What you have to do:
Set down, unchanged, the line with "for name, (base, spread)" and everything after it through the last line of the data.
-=-=-=-=-
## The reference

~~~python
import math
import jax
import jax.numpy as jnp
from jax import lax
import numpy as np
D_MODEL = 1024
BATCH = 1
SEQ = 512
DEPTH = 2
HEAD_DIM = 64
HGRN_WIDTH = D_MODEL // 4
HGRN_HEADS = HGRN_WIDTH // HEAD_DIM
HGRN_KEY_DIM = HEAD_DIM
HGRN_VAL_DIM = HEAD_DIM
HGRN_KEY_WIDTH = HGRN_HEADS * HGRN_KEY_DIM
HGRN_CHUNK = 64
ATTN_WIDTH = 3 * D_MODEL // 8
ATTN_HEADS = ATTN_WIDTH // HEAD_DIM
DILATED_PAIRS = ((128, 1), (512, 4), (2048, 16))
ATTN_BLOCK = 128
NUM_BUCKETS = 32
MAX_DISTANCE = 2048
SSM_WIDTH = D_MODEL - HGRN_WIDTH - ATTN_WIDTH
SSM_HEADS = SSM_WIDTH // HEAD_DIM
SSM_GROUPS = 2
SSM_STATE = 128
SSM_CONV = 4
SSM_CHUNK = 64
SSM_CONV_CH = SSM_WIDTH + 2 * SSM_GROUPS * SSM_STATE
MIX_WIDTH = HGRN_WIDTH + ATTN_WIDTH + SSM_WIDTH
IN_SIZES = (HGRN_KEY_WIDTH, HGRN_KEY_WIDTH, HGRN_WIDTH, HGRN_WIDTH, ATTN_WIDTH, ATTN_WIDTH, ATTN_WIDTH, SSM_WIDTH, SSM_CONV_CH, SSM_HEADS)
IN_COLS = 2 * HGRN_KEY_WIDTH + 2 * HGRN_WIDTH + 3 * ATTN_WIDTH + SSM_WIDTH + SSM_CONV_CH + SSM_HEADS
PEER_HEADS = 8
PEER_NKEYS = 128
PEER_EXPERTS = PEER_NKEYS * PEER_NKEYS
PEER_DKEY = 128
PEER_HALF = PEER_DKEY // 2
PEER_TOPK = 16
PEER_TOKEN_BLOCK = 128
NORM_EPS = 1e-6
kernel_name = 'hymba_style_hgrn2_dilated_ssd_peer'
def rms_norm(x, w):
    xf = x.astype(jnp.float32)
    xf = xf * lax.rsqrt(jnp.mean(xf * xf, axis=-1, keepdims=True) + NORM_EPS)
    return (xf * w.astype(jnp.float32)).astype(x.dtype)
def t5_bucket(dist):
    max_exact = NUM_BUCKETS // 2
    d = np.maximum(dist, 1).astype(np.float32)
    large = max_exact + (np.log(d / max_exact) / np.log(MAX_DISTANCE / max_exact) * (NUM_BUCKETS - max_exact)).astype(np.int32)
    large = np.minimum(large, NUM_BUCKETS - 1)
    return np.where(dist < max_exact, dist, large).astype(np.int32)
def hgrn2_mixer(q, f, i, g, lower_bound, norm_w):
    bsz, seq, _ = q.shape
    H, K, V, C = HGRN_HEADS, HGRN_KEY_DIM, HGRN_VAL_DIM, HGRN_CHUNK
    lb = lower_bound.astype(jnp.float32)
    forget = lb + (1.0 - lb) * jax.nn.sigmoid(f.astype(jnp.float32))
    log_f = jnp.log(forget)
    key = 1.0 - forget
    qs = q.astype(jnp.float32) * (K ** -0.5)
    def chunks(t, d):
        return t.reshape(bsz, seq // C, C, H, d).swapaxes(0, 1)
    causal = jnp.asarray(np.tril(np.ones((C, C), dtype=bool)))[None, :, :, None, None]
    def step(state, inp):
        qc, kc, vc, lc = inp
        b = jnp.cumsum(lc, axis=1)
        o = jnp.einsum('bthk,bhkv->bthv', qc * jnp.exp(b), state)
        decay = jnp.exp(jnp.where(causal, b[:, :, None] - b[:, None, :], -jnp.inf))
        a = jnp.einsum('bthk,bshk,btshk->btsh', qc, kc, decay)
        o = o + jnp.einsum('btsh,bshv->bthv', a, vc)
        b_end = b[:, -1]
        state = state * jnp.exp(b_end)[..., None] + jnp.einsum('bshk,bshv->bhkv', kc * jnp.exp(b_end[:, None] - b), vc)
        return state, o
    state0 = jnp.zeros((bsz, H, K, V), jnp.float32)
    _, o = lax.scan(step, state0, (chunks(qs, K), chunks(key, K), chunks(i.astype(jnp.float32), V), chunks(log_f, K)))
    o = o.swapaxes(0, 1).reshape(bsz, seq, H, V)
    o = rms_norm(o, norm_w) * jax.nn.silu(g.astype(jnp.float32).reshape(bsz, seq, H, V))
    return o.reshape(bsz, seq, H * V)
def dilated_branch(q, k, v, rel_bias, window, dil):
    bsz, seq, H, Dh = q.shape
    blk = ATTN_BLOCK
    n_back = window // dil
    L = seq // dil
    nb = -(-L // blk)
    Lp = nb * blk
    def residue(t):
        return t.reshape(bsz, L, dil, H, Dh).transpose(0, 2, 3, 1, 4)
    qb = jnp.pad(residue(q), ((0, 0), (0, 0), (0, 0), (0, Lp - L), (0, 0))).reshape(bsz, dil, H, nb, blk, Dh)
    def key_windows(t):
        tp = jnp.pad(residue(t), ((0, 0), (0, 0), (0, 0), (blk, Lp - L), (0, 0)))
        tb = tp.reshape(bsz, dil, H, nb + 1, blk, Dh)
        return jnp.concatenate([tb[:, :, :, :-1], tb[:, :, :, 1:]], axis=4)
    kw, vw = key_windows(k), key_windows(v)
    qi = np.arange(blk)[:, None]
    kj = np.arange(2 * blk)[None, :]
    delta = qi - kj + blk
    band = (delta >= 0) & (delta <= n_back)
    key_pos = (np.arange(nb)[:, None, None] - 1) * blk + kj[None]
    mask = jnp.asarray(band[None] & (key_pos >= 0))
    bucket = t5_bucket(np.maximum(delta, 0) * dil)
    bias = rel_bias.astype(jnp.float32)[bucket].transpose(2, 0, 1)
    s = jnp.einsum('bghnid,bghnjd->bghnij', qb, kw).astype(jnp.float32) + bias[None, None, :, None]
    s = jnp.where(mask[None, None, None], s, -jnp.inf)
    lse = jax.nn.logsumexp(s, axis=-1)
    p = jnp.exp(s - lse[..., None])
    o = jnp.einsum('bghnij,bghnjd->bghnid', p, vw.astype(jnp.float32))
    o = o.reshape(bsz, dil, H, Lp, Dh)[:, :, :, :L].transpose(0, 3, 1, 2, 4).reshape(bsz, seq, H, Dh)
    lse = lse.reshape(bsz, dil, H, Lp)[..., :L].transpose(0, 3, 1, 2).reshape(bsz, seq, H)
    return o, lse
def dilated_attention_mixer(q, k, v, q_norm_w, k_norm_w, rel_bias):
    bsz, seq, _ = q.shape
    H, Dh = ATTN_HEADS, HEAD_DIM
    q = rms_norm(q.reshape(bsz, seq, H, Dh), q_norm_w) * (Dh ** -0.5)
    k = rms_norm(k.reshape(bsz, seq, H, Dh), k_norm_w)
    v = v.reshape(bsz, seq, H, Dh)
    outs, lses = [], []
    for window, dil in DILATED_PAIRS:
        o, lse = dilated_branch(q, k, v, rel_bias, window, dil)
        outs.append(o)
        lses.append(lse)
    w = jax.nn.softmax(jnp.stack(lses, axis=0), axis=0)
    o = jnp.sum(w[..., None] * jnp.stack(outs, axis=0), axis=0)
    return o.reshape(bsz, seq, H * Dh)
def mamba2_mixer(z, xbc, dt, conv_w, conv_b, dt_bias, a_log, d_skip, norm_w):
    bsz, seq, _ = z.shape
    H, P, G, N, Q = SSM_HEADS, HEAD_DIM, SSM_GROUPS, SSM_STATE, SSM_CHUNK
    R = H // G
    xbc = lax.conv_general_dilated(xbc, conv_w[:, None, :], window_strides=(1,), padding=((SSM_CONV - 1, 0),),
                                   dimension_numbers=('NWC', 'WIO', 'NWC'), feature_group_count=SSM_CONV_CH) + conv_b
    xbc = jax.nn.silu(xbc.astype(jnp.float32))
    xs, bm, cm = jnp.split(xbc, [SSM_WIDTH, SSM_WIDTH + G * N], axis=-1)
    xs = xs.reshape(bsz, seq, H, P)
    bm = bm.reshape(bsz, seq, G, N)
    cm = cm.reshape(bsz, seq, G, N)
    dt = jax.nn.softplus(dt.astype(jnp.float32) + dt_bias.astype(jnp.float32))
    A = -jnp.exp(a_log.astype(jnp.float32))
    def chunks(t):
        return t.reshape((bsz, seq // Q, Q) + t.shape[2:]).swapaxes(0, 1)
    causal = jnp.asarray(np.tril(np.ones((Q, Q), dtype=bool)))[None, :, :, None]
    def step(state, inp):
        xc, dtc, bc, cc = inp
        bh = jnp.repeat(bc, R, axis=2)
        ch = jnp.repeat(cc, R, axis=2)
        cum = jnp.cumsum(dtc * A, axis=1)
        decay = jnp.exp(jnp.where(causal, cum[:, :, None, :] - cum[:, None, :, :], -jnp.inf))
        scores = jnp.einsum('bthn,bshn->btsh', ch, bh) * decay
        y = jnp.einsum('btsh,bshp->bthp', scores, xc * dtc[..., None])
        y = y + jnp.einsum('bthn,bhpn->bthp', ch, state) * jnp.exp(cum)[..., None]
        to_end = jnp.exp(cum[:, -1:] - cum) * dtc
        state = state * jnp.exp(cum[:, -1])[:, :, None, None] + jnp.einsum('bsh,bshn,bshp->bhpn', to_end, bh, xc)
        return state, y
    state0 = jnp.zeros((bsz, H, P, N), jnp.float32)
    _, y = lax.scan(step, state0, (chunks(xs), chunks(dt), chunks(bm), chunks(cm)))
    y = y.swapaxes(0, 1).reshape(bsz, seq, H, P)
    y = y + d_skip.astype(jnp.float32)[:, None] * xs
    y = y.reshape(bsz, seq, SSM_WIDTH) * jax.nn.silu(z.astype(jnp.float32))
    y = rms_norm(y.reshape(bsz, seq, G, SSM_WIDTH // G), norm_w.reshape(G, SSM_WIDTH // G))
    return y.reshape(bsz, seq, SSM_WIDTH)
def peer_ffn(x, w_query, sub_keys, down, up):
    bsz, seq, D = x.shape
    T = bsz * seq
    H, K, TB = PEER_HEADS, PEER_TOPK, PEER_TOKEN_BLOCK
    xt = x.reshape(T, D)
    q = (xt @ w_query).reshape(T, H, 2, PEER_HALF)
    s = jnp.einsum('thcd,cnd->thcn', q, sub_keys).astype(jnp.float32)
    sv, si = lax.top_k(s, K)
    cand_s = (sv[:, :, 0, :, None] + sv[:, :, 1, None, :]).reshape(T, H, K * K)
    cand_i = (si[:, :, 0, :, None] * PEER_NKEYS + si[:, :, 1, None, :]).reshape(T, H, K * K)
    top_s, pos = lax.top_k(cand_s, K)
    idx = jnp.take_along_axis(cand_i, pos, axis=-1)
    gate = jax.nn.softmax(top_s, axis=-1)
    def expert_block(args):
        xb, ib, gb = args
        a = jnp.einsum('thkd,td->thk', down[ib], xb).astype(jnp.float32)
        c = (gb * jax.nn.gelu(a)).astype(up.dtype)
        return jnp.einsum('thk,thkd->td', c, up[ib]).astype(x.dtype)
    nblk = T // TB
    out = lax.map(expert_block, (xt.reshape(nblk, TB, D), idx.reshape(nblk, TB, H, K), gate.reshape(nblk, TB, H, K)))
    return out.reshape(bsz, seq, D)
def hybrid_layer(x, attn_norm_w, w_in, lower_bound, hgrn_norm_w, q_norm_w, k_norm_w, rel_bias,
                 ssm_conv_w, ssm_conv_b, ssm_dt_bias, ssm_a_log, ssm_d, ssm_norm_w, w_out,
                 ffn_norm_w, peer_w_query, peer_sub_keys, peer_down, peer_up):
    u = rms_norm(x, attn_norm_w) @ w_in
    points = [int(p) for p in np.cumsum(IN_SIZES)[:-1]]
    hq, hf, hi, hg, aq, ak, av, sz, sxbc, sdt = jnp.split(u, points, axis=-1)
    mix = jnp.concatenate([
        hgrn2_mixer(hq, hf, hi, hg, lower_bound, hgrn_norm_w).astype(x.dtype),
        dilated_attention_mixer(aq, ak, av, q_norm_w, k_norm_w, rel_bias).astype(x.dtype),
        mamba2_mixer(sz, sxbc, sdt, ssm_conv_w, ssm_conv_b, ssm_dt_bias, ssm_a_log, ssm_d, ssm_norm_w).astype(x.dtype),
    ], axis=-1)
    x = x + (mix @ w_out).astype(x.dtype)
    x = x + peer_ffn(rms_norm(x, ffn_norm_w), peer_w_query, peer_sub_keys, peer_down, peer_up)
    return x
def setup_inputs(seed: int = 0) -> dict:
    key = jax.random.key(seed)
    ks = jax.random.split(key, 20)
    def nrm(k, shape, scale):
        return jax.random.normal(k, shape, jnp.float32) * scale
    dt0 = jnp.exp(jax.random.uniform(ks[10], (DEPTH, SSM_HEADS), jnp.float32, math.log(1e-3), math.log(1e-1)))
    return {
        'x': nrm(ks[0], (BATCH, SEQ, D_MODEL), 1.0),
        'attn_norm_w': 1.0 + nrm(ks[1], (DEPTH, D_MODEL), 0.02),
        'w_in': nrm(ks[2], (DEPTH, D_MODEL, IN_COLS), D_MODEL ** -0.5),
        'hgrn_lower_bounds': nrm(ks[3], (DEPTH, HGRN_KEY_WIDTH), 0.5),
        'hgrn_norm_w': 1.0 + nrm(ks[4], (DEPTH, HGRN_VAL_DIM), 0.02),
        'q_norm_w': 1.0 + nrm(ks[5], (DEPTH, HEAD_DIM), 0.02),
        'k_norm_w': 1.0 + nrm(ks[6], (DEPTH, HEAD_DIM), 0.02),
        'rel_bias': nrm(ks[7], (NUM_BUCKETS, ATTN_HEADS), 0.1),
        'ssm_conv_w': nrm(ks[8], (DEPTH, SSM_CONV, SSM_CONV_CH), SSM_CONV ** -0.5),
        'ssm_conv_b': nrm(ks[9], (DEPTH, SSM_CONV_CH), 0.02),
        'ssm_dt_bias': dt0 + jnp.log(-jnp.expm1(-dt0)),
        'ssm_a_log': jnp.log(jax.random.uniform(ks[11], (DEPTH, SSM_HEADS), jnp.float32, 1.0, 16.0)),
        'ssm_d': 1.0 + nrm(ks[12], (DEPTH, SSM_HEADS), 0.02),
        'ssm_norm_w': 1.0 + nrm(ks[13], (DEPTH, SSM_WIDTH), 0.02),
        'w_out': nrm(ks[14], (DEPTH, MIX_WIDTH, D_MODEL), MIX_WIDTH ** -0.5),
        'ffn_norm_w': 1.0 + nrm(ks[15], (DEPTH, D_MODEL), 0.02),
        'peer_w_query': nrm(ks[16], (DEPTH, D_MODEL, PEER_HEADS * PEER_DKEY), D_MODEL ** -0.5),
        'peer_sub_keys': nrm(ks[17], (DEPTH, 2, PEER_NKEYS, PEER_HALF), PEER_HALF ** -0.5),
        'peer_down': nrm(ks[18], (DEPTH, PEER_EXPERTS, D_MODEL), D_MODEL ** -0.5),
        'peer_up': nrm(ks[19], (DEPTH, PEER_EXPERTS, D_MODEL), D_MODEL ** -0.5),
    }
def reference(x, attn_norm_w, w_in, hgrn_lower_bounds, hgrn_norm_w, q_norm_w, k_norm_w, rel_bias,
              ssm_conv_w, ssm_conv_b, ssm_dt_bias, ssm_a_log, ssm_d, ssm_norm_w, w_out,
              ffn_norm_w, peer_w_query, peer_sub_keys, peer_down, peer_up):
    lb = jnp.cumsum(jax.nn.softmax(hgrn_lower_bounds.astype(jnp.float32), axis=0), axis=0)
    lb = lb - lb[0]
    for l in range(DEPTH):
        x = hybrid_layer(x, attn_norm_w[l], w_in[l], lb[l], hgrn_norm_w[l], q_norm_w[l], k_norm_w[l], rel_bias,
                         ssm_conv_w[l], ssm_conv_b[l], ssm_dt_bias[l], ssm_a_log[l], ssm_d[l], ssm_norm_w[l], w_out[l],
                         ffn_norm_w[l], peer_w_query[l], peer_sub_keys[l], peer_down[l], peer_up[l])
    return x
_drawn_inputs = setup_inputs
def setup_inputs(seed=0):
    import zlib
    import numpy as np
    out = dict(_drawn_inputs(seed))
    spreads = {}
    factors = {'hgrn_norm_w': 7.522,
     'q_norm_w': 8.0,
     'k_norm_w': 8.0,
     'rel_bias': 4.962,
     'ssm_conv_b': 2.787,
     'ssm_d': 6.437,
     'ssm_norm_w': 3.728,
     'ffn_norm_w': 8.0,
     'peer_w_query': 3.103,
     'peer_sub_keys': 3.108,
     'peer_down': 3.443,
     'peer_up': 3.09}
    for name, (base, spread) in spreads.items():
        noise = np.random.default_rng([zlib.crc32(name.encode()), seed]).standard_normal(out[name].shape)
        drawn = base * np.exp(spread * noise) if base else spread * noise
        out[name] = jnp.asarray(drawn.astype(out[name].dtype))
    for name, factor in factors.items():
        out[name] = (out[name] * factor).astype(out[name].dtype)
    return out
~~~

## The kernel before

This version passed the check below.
-=-=-=-=-
Solution below:
    for name, (base, spread) in spreads.items():
        noise = np.random.default_rng([zlib.crc32(name.encode()), seed]).standard_normal(out[name].shape)
        drawn = base * np.exp(spread * noise) if base else spread * noise
        out[name] = jnp.asarray(drawn.astype(out[name].dtype))
    for name, factor in factors.items():
        out[name] = (out[name] * factor).astype(out[name].dtype)
    return out
~~~

## The kernel before

This version passed the check below.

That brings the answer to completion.